Records excerpted from a collection:
↓

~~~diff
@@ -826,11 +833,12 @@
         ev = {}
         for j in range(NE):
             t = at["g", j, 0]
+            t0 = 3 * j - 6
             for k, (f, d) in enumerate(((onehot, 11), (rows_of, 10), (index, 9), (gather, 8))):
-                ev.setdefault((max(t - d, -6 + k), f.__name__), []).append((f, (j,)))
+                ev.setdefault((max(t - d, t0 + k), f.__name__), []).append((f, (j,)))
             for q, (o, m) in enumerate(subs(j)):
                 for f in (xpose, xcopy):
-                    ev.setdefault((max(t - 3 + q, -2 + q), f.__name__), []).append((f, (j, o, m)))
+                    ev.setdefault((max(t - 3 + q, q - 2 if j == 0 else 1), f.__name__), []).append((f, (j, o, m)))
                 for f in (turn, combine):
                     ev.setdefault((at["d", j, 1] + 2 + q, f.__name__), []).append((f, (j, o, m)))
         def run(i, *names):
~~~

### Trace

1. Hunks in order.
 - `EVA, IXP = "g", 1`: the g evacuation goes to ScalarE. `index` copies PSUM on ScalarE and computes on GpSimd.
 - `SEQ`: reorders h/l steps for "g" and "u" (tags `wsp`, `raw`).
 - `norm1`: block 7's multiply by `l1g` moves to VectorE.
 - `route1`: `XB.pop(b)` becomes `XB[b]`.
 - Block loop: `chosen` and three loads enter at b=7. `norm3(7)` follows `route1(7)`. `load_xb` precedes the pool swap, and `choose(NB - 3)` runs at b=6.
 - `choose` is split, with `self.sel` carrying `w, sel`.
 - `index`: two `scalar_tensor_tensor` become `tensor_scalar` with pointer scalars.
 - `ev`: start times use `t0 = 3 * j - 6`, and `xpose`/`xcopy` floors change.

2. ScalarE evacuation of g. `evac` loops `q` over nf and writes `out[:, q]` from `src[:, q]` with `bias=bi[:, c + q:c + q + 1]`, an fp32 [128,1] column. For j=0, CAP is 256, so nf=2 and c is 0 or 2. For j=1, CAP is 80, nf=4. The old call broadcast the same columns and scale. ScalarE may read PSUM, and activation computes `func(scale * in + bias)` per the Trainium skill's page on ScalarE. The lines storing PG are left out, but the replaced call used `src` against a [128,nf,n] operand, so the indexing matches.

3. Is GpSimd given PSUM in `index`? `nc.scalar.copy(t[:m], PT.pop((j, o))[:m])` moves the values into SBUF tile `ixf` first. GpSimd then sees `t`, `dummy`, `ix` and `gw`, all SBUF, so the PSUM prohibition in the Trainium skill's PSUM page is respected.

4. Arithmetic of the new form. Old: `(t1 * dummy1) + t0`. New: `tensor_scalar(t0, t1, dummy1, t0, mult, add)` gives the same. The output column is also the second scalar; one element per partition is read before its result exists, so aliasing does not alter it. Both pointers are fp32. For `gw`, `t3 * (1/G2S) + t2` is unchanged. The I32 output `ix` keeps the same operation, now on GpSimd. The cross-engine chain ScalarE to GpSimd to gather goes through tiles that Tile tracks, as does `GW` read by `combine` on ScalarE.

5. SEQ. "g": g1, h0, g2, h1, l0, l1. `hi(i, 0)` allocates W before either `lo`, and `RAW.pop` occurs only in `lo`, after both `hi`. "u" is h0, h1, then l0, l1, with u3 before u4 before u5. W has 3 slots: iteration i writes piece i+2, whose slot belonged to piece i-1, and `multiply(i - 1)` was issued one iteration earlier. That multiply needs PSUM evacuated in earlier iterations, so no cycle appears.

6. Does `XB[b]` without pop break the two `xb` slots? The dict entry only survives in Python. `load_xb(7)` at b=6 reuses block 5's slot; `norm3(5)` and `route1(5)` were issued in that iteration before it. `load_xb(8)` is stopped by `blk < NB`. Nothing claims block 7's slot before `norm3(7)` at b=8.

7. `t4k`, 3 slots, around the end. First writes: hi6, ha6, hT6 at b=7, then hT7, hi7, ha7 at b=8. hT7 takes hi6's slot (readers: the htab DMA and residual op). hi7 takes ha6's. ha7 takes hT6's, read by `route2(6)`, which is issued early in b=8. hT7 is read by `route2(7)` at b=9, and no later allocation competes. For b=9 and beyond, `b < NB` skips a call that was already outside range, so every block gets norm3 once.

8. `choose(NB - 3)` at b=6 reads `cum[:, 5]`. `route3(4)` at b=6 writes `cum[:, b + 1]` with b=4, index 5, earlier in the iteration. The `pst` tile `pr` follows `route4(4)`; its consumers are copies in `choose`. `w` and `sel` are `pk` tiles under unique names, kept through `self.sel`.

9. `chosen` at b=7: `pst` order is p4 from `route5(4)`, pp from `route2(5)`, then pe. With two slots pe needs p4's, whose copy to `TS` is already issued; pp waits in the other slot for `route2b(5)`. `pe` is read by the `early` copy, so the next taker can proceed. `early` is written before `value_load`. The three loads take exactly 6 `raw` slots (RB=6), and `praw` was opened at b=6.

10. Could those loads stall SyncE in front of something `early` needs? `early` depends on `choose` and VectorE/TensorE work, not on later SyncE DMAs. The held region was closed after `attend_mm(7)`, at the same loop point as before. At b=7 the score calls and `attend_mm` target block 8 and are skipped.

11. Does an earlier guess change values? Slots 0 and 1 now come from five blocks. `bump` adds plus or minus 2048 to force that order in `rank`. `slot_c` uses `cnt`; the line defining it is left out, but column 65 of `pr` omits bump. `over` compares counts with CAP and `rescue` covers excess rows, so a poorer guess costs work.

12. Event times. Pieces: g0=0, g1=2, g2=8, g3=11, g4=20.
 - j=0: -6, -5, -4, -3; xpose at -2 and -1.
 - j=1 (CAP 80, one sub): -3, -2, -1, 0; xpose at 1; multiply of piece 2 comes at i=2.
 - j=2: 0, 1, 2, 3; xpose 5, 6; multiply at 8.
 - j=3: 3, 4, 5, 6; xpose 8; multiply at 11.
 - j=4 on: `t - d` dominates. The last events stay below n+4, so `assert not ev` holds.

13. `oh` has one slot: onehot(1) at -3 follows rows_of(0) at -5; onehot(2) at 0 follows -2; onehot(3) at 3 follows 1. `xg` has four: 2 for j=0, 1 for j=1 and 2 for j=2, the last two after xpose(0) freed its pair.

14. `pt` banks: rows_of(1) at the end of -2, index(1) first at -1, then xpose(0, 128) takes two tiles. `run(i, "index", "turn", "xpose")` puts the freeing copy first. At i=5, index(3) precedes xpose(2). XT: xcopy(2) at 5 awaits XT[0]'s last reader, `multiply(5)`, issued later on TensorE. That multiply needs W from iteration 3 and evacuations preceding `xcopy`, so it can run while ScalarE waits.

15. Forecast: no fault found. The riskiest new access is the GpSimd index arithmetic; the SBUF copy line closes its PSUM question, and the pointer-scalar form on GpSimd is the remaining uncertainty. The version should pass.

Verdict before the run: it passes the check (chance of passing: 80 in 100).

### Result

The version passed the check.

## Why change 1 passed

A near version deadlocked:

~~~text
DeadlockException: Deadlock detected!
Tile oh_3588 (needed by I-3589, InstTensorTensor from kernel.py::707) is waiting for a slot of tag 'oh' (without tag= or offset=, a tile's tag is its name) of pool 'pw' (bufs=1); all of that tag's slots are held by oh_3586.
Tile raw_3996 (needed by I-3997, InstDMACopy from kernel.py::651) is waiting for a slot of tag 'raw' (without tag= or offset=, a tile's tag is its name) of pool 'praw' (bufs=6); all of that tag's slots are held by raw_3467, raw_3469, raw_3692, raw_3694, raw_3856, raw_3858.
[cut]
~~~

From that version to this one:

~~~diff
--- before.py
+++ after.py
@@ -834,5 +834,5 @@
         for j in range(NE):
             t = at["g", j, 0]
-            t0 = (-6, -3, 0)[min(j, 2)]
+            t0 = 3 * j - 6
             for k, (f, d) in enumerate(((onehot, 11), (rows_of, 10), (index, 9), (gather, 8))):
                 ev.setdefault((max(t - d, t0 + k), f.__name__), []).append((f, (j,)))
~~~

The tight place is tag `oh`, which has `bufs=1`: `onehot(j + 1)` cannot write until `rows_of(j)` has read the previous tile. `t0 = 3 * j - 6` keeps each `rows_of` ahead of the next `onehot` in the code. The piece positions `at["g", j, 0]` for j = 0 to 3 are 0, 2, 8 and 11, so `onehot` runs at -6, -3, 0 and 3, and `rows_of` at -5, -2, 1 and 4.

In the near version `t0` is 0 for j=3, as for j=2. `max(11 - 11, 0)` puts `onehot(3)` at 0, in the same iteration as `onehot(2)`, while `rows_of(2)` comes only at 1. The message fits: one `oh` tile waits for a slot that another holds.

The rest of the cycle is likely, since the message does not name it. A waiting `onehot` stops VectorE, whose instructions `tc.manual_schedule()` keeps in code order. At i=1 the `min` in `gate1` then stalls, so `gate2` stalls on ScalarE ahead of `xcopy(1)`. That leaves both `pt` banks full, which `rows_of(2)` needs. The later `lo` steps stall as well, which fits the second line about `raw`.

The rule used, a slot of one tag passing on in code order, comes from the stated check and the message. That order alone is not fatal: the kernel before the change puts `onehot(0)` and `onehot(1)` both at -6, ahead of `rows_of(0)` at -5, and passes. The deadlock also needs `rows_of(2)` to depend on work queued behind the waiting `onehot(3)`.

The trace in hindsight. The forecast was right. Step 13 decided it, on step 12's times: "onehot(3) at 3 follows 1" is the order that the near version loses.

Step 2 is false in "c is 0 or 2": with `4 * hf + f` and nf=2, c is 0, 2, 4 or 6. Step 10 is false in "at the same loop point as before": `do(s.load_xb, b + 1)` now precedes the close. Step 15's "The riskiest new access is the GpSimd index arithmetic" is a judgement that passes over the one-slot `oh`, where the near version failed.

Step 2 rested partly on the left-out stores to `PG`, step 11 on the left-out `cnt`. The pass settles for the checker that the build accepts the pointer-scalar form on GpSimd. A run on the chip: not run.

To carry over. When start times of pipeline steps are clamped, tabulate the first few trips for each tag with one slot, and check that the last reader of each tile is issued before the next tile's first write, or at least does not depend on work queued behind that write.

↑
↓

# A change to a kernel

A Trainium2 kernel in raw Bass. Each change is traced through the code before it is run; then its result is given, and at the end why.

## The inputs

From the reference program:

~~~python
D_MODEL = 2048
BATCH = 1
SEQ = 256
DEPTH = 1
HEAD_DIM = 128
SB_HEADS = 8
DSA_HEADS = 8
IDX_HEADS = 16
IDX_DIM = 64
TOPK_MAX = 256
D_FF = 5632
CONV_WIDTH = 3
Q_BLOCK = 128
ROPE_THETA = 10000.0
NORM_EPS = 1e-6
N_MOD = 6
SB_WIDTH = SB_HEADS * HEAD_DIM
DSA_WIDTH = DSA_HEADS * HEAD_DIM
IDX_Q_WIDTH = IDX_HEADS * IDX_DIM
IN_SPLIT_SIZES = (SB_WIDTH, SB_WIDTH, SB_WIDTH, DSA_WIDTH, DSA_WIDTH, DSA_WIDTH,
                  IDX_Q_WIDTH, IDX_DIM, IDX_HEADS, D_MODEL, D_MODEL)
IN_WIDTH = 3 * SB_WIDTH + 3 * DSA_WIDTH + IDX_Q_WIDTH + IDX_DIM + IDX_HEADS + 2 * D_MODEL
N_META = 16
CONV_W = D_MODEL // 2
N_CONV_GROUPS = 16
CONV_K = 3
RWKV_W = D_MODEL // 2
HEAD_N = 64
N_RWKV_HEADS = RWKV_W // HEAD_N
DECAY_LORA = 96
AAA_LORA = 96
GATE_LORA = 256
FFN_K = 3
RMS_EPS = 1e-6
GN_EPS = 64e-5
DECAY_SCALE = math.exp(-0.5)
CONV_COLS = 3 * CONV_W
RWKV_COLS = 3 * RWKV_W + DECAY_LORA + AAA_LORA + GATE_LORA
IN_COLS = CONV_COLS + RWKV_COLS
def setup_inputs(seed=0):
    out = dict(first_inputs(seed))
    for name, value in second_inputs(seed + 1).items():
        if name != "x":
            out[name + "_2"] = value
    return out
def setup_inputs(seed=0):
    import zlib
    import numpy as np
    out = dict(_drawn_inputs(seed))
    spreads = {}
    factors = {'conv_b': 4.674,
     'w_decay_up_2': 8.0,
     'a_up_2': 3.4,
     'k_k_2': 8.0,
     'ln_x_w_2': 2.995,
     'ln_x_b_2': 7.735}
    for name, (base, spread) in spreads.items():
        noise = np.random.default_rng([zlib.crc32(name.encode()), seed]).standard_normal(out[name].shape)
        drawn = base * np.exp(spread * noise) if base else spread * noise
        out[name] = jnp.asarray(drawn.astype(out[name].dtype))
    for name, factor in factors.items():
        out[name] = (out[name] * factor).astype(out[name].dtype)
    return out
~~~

↑

### WORK INSTRUCTION
Among the lines of the data, which ones contain the word "multiply"? Show them.

### RESPONSE AREA
 - `norm1`: block 7's multiply by `l1g` moves to VectorE.
5. SEQ. "g": g1, h0, g2, h1, l0, l1. `hi(i, 0)` allocates W before either `lo`, and `RAW.pop` occurs only in `lo`, after both `hi`. "u" is h0, h1, then l0, l1, with u3 before u4 before u5. W has 3 slots: iteration i writes piece i+2, whose slot belonged to piece i-1, and `multiply(i - 1)` was issued one iteration earlier. That multiply needs PSUM evacuated in earlier iterations, so no cycle appears.
 - j=1 (CAP 80, one sub): -3, -2, -1, 0; xpose at 1; multiply of piece 2 comes at i=2.
 - j=2: 0, 1, 2, 3; xpose 5, 6; multiply at 8.
 - j=3: 3, 4, 5, 6; xpose 8; multiply at 11.
14. `pt` banks: rows_of(1) at the end of -2, index(1) first at -1, then xpose(0, 128) takes two tiles. `run(i, "index", "turn", "xpose")` puts the freeing copy first. At i=5, index(3) precedes xpose(2). XT: xcopy(2) at 5 awaits XT[0]'s last reader, `multiply(5)`, issued later on TensorE. That multiply needs W from iteration 3 and evacuations preceding `xcopy`, so it can run while ScalarE waits.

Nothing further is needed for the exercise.